Description of the task :: Below this sentence is a listing; return exactly its lines from the one with "pad_ends = jnp.cumsum(padded)" to the one with "return out *", both kept, and nothing more.

Data under study ::
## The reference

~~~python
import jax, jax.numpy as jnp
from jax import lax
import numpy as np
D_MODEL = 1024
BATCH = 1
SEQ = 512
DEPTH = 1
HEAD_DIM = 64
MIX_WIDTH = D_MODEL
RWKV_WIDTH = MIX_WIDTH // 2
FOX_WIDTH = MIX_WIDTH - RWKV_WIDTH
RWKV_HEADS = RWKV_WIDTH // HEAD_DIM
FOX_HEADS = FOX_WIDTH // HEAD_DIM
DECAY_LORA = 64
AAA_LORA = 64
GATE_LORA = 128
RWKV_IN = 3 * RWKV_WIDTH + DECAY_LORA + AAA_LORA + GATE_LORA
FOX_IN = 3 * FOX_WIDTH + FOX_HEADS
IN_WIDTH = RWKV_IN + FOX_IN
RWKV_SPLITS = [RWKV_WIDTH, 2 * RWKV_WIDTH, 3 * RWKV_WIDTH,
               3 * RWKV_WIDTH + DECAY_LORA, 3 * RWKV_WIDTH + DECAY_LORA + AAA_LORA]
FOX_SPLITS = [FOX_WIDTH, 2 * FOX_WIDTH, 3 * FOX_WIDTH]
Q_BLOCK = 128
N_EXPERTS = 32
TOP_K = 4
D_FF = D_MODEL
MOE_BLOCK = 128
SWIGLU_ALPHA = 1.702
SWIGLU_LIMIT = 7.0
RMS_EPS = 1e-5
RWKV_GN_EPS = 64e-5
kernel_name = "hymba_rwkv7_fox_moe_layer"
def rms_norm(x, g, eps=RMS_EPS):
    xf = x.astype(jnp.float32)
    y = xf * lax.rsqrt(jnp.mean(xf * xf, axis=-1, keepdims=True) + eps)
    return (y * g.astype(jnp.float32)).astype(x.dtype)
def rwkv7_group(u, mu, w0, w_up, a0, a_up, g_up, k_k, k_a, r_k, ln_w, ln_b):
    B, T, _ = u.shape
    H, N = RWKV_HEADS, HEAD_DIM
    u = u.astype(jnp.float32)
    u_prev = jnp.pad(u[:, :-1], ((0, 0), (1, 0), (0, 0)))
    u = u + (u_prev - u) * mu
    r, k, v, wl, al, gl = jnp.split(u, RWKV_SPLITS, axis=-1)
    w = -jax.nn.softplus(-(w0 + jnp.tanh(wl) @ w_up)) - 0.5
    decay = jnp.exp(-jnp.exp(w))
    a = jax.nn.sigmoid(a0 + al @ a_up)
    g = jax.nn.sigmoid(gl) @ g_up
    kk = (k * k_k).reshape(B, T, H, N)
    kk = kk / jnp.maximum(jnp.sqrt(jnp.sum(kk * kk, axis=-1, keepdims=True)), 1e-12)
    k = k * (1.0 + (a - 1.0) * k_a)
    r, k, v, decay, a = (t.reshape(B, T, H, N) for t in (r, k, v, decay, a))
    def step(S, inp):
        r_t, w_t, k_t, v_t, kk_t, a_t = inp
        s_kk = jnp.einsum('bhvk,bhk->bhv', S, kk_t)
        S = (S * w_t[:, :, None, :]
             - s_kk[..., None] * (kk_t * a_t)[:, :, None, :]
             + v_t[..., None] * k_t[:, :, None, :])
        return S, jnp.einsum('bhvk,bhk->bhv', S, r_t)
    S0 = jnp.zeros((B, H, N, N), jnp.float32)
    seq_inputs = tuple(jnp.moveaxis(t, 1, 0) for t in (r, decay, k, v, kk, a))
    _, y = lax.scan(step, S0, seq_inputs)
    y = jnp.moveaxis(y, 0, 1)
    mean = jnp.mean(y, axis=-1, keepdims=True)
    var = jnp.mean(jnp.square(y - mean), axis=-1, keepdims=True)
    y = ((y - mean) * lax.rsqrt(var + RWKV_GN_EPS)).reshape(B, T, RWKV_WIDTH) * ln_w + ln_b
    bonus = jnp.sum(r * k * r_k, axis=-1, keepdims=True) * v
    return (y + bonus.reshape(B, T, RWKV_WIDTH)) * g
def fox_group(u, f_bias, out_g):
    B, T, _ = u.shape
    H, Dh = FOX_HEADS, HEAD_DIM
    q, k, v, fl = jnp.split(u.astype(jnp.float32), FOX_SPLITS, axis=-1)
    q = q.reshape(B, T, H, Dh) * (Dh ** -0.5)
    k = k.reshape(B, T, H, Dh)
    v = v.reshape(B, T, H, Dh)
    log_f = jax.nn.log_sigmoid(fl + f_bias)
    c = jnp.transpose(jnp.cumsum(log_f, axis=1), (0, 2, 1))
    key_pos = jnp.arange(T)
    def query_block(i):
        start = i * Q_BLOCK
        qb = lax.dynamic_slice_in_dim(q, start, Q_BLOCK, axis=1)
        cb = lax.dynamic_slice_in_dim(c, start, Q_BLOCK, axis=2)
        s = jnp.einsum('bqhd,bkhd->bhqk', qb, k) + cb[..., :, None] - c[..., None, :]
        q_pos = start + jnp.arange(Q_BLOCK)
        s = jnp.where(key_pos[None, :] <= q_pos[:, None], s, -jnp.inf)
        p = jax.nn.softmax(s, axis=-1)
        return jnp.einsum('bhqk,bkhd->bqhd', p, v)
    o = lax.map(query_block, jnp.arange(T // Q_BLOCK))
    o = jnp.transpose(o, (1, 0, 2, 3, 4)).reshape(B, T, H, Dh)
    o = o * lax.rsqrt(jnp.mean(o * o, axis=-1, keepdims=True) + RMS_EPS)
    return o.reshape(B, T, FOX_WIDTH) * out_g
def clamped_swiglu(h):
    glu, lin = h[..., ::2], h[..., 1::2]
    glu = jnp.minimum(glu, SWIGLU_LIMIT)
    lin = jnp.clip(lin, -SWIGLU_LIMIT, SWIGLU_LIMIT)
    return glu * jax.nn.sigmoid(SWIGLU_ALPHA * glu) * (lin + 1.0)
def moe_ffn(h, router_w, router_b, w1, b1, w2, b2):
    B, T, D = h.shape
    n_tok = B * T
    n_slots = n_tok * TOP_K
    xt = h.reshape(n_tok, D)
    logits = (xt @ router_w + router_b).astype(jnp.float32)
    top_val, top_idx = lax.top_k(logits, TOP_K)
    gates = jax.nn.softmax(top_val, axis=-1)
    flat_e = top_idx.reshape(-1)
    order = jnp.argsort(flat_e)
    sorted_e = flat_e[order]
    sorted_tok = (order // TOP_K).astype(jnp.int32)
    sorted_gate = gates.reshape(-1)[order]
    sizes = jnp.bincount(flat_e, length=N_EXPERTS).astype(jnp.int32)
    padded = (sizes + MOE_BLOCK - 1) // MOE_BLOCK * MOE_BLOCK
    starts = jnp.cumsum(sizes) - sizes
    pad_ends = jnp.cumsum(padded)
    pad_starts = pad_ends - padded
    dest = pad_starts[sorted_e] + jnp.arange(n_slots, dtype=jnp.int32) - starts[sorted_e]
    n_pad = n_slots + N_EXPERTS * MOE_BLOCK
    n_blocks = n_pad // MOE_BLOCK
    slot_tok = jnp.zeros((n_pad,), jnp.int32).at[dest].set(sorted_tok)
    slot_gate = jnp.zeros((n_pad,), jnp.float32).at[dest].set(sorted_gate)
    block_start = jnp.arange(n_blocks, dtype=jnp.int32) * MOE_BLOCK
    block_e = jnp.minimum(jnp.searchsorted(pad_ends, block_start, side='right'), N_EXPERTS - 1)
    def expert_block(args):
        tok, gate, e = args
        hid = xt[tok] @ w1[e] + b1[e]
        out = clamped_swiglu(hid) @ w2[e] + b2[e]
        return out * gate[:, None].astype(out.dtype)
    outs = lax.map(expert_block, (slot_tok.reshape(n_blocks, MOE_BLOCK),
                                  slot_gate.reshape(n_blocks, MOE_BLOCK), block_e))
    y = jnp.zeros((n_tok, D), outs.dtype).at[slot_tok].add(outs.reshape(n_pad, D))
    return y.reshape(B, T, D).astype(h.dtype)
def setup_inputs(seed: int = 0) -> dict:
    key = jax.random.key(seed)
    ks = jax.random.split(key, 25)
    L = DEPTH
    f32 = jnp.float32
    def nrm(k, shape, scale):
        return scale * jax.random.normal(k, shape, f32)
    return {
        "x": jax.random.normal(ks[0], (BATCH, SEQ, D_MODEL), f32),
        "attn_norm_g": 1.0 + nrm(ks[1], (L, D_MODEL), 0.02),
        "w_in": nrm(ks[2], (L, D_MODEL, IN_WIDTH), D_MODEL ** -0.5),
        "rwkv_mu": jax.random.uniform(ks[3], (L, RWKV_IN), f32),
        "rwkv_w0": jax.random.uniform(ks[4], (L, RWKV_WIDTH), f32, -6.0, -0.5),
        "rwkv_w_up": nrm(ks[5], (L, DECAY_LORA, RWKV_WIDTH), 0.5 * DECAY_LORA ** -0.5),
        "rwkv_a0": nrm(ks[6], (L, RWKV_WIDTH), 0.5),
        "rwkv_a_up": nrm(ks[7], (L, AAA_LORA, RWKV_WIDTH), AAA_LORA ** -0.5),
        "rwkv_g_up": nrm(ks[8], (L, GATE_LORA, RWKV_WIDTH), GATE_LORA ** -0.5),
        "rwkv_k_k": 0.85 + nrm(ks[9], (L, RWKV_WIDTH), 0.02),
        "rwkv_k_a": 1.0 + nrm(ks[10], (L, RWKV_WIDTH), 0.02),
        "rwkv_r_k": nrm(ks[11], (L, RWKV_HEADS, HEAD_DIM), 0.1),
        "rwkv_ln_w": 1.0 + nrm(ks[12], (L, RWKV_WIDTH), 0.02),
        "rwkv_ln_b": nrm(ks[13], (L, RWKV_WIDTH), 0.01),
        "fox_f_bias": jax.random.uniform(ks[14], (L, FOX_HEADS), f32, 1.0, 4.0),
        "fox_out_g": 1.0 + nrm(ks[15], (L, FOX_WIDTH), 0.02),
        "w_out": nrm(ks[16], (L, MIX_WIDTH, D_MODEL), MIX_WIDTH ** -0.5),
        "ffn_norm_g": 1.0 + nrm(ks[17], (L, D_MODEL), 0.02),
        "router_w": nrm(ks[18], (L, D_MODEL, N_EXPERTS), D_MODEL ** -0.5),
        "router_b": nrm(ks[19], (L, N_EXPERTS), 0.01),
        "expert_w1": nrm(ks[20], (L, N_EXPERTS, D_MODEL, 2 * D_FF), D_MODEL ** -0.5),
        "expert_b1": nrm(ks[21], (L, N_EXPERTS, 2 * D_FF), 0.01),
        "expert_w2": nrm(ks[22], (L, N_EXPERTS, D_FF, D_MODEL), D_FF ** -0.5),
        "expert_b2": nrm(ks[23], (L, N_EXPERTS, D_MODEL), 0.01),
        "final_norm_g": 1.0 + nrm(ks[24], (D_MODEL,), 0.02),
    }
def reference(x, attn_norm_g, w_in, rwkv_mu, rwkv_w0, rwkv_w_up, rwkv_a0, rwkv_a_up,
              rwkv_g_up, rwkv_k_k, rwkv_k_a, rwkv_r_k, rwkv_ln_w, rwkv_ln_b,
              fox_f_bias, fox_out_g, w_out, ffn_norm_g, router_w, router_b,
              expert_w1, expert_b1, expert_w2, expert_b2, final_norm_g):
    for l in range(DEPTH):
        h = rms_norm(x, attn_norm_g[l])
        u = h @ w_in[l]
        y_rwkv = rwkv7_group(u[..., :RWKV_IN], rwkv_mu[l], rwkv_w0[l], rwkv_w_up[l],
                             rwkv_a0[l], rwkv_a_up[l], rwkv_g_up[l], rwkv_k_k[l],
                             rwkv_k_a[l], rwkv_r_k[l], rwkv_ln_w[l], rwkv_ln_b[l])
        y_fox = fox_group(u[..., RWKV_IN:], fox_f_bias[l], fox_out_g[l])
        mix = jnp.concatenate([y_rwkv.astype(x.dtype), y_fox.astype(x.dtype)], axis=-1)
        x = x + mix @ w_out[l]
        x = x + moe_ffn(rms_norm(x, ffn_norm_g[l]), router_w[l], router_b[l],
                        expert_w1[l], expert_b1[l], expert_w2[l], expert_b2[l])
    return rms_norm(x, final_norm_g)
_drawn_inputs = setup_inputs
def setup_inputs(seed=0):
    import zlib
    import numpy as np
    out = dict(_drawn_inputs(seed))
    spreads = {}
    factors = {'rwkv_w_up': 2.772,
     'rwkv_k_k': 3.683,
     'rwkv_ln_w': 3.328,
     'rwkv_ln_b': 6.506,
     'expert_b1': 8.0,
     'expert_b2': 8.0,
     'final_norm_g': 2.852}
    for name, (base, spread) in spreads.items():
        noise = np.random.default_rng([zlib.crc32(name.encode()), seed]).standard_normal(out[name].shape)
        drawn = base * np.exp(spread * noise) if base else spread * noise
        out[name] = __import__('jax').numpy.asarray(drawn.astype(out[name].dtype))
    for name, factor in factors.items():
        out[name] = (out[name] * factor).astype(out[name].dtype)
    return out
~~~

Exercise answer ::
    pad_ends = jnp.cumsum(padded)
    pad_starts = pad_ends - padded
    dest = pad_starts[sorted_e] + jnp.arange(n_slots, dtype=jnp.int32) - starts[sorted_e]
    n_pad = n_slots + N_EXPERTS * MOE_BLOCK
    n_blocks = n_pad // MOE_BLOCK
    slot_tok = jnp.zeros((n_pad,), jnp.int32).at[dest].set(sorted_tok)
    slot_gate = jnp.zeros((n_pad,), jnp.float32).at[dest].set(sorted_gate)
    block_start = jnp.arange(n_blocks, dtype=jnp.int32) * MOE_BLOCK
    block_e = jnp.minimum(jnp.searchsorted(pad_ends, block_start, side='right'), N_EXPERTS - 1)
    def expert_block(args):
        tok, gate, e = args
        hid = xt[tok] @ w1[e] + b1[e]
        out = clamped_swiglu(hid) @ w2[e] + b2[e]
        return out * gate[:, None].astype(out.dtype)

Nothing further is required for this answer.